→ What is being asked
Take the entries below and print only the lines from the one with "5. X1L DMA." through the one with "7. Tags. sm", exactly as they stand, both ends included.

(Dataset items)
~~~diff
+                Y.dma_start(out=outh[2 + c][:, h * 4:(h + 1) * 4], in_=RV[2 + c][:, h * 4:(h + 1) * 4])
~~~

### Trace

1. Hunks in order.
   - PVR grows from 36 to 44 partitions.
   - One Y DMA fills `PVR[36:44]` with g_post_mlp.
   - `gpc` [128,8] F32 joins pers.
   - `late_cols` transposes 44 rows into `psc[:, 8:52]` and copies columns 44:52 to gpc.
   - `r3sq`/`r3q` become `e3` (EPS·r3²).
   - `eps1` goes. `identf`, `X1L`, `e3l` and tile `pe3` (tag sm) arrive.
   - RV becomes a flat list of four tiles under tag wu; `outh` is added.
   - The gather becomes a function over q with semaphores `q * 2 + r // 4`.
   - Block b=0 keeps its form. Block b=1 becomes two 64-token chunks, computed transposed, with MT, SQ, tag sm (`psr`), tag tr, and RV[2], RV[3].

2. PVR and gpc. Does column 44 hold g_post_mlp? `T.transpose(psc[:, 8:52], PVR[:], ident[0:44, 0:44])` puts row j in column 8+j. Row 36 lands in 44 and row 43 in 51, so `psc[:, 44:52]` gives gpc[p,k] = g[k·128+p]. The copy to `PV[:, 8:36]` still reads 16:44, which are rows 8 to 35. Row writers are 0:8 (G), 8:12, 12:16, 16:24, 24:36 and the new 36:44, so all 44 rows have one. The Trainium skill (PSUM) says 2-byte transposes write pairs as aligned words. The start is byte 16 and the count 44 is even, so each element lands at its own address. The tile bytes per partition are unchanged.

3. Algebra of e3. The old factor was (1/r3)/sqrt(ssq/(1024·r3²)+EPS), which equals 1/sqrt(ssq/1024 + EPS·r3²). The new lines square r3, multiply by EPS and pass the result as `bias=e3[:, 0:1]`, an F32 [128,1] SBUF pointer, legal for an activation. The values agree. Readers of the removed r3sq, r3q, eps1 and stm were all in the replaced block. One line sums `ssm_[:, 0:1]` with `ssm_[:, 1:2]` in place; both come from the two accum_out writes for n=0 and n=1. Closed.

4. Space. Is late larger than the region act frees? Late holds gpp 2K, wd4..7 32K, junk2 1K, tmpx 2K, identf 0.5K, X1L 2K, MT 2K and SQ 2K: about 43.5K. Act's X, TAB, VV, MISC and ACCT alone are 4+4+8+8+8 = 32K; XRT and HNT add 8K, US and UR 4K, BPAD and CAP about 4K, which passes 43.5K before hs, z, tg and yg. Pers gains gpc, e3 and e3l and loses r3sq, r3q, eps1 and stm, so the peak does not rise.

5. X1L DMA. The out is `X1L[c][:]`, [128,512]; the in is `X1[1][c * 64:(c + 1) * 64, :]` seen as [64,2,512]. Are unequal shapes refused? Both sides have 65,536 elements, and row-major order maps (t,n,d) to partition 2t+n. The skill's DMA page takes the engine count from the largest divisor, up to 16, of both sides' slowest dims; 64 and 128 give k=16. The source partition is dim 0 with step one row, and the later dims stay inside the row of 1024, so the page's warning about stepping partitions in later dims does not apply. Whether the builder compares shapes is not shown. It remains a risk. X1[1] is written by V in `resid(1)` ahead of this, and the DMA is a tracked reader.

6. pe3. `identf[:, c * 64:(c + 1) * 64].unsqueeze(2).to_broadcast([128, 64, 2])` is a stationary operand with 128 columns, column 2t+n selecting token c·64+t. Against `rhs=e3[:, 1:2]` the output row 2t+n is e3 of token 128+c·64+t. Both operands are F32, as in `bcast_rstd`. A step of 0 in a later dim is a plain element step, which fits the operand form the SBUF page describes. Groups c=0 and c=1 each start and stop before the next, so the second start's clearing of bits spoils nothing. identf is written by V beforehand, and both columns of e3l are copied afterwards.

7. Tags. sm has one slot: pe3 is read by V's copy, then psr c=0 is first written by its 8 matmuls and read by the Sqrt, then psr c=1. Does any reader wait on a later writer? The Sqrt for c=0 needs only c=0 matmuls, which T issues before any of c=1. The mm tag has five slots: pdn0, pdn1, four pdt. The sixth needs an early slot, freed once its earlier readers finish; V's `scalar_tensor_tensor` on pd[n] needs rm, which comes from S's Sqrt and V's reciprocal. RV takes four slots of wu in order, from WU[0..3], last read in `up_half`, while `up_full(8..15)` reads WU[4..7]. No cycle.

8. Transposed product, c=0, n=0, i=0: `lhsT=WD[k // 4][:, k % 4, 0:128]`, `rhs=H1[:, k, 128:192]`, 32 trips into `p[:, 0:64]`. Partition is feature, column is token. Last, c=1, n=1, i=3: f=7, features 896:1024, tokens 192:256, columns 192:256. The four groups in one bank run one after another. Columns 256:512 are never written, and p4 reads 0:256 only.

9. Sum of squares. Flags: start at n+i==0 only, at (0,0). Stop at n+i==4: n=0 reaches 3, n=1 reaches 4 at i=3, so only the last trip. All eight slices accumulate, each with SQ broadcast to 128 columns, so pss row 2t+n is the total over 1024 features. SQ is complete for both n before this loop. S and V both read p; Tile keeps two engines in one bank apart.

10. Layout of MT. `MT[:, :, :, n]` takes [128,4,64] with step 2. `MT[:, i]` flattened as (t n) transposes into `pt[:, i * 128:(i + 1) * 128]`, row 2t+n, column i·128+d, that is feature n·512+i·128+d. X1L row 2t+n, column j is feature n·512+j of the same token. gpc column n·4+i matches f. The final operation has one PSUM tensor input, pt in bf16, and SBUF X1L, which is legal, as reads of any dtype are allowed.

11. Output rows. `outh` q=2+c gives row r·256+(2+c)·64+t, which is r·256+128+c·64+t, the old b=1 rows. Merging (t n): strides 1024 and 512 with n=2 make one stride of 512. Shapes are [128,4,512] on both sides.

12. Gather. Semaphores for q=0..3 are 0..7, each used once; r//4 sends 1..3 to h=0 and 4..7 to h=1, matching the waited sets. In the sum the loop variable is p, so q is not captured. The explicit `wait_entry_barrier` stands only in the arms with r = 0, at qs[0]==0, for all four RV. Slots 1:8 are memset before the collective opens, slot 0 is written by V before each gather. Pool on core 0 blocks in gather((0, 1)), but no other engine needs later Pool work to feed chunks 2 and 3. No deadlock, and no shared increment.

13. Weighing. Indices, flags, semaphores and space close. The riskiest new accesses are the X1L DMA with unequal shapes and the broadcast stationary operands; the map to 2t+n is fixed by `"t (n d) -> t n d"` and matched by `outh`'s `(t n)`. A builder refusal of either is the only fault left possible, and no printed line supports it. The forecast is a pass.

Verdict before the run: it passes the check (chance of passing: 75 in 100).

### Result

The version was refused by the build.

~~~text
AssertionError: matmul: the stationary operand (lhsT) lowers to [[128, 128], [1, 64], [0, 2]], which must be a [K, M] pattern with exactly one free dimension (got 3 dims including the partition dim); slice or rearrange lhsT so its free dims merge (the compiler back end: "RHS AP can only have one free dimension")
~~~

→ Solution for this exercise
5. X1L DMA. The out is `X1L[c][:]`, [128,512]; the in is `X1[1][c * 64:(c + 1) * 64, :]` seen as [64,2,512]. Are unequal shapes refused? Both sides have 65,536 elements, and row-major order maps (t,n,d) to partition 2t+n. The skill's DMA page takes the engine count from the largest divisor, up to 16, of both sides' slowest dims; 64 and 128 give k=16. The source partition is dim 0 with step one row, and the later dims stay inside the row of 1024, so the page's warning about stepping partitions in later dims does not apply. Whether the builder compares shapes is not shown. It remains a risk. X1[1] is written by V in `resid(1)` ahead of this, and the DMA is a tracked reader.

6. pe3. `identf[:, c * 64:(c + 1) * 64].unsqueeze(2).to_broadcast([128, 64, 2])` is a stationary operand with 128 columns, column 2t+n selecting token c·64+t. Against `rhs=e3[:, 1:2]` the output row 2t+n is e3 of token 128+c·64+t. Both operands are F32, as in `bcast_rstd`. A step of 0 in a later dim is a plain element step, which fits the operand form the SBUF page describes. Groups c=0 and c=1 each start and stop before the next, so the second start's clearing of bits spoils nothing. identf is written by V beforehand, and both columns of e3l are copied afterwards.

7. Tags. sm has one slot: pe3 is read by V's copy, then psr c=0 is first written by its 8 matmuls and read by the Sqrt, then psr c=1. Does any reader wait on a later writer? The Sqrt for c=0 needs only c=0 matmuls, which T issues before any of c=1. The mm tag has five slots: pdn0, pdn1, four pdt. The sixth needs an early slot, freed once its earlier readers finish; V's `scalar_tensor_tensor` on pd[n] needs rm, which comes from S's Sqrt and V's reciprocal. RV takes four slots of wu in order, from WU[0..3], last read in `up_half`, while `up_full(8..15)` reads WU[4..7]. No cycle.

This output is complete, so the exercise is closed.